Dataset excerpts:
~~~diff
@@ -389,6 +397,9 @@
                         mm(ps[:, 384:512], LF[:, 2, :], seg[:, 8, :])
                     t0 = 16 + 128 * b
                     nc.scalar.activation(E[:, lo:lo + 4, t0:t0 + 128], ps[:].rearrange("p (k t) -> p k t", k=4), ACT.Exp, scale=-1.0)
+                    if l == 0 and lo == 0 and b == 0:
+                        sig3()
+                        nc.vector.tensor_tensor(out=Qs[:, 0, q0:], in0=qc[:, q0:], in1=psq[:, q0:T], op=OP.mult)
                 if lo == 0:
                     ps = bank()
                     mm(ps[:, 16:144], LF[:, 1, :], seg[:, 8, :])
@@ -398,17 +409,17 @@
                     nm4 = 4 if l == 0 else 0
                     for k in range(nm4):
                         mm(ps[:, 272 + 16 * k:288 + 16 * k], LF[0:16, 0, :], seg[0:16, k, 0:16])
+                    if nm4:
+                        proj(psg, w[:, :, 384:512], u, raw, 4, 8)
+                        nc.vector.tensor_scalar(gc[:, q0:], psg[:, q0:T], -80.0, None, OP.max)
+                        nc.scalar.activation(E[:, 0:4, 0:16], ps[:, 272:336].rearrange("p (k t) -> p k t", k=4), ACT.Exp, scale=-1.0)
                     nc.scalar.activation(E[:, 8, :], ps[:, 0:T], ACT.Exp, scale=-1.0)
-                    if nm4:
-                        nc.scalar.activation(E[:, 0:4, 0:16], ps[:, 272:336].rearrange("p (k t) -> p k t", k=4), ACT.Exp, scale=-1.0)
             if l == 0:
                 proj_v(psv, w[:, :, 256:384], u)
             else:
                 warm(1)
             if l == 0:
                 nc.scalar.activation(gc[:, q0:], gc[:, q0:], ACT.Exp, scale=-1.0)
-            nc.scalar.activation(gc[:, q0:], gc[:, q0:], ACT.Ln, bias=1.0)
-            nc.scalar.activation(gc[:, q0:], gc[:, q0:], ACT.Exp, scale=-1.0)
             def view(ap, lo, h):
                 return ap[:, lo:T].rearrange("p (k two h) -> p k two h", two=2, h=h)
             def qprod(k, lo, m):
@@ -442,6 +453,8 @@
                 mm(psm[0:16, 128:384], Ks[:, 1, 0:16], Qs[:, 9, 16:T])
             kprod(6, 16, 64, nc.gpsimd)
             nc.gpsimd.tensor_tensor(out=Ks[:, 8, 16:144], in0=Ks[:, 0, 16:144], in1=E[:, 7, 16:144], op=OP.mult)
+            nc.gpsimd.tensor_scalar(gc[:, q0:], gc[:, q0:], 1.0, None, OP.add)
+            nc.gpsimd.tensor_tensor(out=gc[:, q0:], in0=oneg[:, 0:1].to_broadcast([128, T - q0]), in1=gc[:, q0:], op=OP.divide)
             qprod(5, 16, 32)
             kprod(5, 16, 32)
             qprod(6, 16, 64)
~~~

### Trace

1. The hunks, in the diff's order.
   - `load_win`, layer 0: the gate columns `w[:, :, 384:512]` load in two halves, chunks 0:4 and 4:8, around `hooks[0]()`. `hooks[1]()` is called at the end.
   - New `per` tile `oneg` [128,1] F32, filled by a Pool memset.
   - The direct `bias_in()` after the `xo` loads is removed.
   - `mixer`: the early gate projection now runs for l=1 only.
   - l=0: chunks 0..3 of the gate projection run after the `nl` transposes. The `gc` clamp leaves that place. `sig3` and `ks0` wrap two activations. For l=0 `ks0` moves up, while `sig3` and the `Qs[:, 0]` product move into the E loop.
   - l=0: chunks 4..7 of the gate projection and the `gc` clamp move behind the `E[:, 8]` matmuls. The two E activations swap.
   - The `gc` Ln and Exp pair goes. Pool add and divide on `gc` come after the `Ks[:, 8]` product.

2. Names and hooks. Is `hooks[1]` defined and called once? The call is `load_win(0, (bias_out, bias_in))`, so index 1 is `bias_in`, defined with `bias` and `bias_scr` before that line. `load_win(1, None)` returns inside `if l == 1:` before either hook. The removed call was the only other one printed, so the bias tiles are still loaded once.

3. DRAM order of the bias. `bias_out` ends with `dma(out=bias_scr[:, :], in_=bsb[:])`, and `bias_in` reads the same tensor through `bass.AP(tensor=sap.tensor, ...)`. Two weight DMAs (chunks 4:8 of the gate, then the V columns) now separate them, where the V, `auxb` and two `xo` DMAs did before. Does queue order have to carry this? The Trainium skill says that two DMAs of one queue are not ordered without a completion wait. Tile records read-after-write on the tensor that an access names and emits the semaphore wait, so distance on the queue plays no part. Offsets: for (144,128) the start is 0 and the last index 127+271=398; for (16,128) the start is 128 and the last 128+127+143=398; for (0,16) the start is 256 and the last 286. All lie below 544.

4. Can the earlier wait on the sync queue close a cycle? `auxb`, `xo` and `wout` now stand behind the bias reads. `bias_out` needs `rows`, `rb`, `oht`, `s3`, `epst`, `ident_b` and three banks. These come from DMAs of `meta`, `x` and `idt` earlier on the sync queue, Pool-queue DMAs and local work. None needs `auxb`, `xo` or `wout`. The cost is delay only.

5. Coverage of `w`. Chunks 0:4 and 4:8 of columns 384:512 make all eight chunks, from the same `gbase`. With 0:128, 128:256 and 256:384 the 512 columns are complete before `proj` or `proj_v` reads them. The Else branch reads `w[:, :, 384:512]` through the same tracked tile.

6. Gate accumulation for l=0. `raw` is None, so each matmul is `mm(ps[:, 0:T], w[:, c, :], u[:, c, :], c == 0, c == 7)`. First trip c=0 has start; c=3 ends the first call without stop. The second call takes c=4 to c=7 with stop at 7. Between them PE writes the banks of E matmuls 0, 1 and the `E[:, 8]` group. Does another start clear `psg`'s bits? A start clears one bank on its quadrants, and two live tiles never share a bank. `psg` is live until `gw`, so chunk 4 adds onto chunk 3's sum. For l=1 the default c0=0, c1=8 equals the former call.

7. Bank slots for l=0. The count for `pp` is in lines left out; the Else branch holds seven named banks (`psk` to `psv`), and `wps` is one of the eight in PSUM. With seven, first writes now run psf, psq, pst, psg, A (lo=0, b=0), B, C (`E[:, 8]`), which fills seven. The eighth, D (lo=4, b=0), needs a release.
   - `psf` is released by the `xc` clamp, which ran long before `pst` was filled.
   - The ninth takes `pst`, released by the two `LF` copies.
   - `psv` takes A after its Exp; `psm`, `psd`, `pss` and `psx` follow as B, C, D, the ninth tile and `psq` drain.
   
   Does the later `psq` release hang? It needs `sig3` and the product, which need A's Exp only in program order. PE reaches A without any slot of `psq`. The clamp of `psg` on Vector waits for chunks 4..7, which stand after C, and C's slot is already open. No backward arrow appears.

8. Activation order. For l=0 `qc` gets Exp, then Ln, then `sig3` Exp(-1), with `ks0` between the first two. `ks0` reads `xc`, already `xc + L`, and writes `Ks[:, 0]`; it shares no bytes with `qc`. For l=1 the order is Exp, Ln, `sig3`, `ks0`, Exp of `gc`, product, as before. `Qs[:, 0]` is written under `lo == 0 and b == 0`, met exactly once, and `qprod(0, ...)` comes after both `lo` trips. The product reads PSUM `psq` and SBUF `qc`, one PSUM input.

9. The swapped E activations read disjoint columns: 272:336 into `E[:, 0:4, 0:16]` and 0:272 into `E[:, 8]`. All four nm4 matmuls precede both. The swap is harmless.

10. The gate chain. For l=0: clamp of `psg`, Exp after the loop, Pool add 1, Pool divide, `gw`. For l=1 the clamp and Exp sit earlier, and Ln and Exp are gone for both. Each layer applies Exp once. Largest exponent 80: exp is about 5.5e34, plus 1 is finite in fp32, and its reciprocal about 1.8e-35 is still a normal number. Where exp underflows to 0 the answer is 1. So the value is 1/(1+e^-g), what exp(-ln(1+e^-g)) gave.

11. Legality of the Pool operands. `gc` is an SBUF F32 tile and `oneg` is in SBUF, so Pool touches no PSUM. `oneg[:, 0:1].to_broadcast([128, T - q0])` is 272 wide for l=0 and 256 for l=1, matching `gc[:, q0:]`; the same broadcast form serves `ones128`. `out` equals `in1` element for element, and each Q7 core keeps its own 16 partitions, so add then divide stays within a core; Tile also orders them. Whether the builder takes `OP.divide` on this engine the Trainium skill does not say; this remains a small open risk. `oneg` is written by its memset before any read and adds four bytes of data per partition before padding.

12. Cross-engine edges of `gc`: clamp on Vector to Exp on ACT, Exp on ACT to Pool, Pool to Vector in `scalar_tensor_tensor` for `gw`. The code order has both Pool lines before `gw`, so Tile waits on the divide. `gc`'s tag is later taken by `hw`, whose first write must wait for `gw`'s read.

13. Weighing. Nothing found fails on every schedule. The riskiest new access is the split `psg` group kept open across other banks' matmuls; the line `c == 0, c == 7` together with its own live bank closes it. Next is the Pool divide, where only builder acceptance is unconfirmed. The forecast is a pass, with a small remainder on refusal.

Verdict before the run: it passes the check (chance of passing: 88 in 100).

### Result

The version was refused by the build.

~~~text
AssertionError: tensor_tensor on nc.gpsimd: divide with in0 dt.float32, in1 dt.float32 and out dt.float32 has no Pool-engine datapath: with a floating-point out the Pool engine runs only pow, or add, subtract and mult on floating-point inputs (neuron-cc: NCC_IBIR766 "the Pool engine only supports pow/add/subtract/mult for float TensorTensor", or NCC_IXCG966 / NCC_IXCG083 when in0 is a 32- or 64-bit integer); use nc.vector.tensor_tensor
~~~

---

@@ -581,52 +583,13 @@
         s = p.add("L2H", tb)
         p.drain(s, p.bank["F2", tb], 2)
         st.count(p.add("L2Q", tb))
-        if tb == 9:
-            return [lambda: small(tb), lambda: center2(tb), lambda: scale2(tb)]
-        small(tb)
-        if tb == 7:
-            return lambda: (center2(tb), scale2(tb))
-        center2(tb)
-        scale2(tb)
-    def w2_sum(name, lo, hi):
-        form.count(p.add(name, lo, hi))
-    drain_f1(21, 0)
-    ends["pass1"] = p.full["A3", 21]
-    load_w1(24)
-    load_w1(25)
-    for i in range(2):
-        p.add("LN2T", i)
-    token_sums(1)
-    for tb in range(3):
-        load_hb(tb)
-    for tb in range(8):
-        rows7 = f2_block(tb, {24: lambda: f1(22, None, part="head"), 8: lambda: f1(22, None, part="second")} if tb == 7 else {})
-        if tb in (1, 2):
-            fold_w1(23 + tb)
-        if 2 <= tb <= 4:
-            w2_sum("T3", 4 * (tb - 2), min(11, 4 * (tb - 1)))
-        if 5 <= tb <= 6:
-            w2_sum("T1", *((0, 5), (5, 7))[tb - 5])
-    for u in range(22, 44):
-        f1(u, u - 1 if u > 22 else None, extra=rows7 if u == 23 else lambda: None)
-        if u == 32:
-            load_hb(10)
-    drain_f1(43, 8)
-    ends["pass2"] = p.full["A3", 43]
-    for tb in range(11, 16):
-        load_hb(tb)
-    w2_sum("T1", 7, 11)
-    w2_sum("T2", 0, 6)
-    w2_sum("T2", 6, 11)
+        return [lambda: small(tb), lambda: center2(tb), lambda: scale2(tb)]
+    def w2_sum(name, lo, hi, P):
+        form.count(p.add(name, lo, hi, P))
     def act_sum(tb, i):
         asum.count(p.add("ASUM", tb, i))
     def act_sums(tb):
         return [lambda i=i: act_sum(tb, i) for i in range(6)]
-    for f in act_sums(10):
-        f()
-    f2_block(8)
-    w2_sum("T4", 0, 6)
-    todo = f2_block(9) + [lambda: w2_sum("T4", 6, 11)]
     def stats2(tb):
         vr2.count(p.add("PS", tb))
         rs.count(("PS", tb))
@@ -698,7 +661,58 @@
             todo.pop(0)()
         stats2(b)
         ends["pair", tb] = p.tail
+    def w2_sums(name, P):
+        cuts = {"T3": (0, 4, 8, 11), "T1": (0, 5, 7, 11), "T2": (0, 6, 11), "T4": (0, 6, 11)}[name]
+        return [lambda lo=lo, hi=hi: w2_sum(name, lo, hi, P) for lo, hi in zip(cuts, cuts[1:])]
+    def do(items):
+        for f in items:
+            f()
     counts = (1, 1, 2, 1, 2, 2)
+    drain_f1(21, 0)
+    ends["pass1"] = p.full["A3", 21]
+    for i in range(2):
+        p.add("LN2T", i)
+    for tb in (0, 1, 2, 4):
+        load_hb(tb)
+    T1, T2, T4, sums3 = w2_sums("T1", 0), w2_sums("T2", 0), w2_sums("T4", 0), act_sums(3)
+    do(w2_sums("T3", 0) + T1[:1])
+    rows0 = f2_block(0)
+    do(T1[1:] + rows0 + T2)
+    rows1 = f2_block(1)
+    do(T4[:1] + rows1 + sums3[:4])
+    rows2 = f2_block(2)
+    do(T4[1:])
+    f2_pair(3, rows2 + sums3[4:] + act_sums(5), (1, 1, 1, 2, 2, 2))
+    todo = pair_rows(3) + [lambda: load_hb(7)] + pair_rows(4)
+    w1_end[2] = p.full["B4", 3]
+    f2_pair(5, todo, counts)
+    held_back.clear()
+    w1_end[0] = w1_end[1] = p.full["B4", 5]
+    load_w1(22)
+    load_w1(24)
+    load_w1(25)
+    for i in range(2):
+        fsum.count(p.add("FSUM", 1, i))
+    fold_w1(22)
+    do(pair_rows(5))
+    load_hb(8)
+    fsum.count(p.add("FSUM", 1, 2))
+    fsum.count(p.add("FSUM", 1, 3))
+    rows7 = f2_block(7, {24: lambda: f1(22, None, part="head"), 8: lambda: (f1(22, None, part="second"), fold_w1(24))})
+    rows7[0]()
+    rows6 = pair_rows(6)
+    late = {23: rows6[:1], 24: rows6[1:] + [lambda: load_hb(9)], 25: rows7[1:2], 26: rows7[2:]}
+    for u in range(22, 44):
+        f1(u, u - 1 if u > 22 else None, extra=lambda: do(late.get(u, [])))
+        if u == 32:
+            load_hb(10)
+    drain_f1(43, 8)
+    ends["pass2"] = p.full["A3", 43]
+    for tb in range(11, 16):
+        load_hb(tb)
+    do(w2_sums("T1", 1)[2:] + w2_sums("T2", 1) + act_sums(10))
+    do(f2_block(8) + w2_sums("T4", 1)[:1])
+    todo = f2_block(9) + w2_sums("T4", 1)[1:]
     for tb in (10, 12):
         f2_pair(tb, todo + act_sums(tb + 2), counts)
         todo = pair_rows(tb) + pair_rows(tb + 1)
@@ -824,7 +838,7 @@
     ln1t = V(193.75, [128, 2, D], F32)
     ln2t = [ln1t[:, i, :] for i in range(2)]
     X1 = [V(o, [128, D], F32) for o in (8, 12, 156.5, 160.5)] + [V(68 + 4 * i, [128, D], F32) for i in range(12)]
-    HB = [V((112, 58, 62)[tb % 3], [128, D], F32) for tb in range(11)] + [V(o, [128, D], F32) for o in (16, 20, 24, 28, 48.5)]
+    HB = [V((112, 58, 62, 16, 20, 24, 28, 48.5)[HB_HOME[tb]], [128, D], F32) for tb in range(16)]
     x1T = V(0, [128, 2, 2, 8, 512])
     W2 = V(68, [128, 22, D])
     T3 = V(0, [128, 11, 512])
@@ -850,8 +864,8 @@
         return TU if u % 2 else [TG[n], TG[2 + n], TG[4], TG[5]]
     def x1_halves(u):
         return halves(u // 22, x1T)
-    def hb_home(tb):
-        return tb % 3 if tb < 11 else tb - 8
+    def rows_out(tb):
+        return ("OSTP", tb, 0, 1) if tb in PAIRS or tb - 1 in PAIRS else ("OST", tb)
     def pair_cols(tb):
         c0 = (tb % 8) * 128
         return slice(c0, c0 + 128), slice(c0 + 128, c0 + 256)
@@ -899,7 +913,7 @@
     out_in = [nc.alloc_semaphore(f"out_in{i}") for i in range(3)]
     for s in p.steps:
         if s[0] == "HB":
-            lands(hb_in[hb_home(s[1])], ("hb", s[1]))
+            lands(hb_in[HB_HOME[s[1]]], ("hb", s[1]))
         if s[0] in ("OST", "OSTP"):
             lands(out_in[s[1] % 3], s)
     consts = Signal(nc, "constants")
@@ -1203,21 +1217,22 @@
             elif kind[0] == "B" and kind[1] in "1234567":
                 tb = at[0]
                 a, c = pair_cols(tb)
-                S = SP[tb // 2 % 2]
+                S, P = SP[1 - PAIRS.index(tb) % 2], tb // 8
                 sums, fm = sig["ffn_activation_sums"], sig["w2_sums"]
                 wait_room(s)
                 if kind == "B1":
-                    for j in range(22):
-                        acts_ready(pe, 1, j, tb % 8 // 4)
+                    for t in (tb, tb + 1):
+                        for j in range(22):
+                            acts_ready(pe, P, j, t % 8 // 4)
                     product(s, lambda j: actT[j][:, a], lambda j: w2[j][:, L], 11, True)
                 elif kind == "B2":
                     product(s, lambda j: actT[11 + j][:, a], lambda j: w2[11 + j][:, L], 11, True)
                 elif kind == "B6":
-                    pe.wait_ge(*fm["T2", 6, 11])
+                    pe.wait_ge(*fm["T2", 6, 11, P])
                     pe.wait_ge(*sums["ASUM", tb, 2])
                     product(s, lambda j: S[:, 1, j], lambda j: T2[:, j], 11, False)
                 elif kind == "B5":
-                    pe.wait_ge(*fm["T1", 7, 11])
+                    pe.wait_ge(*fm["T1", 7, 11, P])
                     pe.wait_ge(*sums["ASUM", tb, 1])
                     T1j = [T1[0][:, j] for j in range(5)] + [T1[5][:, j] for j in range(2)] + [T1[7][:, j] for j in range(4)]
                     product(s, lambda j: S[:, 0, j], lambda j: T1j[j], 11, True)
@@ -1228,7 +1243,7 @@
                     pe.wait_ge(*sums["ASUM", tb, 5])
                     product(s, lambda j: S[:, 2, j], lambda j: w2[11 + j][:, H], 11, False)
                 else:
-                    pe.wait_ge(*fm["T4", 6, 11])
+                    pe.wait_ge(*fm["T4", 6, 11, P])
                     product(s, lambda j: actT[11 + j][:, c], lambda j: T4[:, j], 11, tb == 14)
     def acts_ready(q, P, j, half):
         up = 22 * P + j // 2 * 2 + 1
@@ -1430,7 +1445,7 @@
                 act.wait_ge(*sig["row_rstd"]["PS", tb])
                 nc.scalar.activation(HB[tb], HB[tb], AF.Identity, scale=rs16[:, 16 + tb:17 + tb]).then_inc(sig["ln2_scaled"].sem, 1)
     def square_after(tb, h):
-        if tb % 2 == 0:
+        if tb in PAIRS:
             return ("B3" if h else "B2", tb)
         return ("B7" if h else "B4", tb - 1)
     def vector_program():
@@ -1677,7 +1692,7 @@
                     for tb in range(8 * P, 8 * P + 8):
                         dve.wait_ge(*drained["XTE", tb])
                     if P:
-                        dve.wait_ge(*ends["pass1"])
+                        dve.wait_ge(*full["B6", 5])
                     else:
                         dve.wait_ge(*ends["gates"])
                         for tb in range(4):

* * *

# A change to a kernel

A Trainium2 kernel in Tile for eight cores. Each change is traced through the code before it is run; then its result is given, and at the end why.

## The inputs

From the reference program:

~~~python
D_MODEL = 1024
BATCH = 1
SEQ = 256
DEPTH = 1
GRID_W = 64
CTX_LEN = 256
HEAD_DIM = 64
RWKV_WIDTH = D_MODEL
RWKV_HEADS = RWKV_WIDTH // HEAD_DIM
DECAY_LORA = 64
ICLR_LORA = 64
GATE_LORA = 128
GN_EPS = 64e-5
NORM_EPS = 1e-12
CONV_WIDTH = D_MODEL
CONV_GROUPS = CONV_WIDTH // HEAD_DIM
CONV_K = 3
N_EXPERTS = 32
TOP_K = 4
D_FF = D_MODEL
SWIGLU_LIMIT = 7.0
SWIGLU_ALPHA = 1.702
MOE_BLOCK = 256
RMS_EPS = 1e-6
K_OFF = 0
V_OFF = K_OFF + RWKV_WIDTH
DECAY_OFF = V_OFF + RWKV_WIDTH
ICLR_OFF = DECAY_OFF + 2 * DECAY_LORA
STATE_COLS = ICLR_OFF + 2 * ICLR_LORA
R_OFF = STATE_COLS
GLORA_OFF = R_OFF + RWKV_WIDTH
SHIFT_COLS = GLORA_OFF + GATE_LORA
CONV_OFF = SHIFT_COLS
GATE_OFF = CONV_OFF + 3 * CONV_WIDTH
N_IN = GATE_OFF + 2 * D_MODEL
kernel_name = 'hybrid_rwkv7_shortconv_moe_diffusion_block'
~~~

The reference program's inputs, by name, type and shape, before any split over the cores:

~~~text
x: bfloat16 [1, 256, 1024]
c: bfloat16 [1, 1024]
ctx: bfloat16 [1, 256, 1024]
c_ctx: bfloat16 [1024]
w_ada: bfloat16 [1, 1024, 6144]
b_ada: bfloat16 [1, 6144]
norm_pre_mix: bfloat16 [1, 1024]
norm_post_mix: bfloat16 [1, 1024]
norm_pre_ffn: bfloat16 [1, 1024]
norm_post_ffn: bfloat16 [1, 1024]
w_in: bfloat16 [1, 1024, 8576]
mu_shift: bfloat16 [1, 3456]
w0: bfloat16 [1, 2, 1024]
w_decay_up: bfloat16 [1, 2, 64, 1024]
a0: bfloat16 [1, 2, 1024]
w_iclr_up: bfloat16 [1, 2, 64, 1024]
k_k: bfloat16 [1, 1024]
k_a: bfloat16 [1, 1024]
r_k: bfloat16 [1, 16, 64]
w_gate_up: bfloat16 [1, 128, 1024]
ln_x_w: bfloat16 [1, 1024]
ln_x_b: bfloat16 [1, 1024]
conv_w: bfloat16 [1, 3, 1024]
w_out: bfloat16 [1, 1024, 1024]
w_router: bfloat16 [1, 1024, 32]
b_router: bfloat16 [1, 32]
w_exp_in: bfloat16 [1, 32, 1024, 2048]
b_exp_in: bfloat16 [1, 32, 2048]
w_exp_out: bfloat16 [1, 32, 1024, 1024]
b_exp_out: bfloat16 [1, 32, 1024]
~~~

PROBLEM STATEMENT: Look above for the line with "and Exp pair" and the line with "2. Names and", and reproduce exactly those two lines plus every line between, nothing more.

OUTPUT:
   - The `gc` Ln and Exp pair goes. Pool add and divide on `gc` come after the `Ks[:, 8]` product.

2. Names and hooks. Is `hooks[1]` defined and called once? The call is `load_win(0, (bias_out, bias_in))`, so index 1 is `bias_in`, defined with `bias` and `bias_scr` before that line. `load_win(1, None)` returns inside `if l == 1:` before either hook. The removed call was the only other one printed, so the bias tiles are still loaded once.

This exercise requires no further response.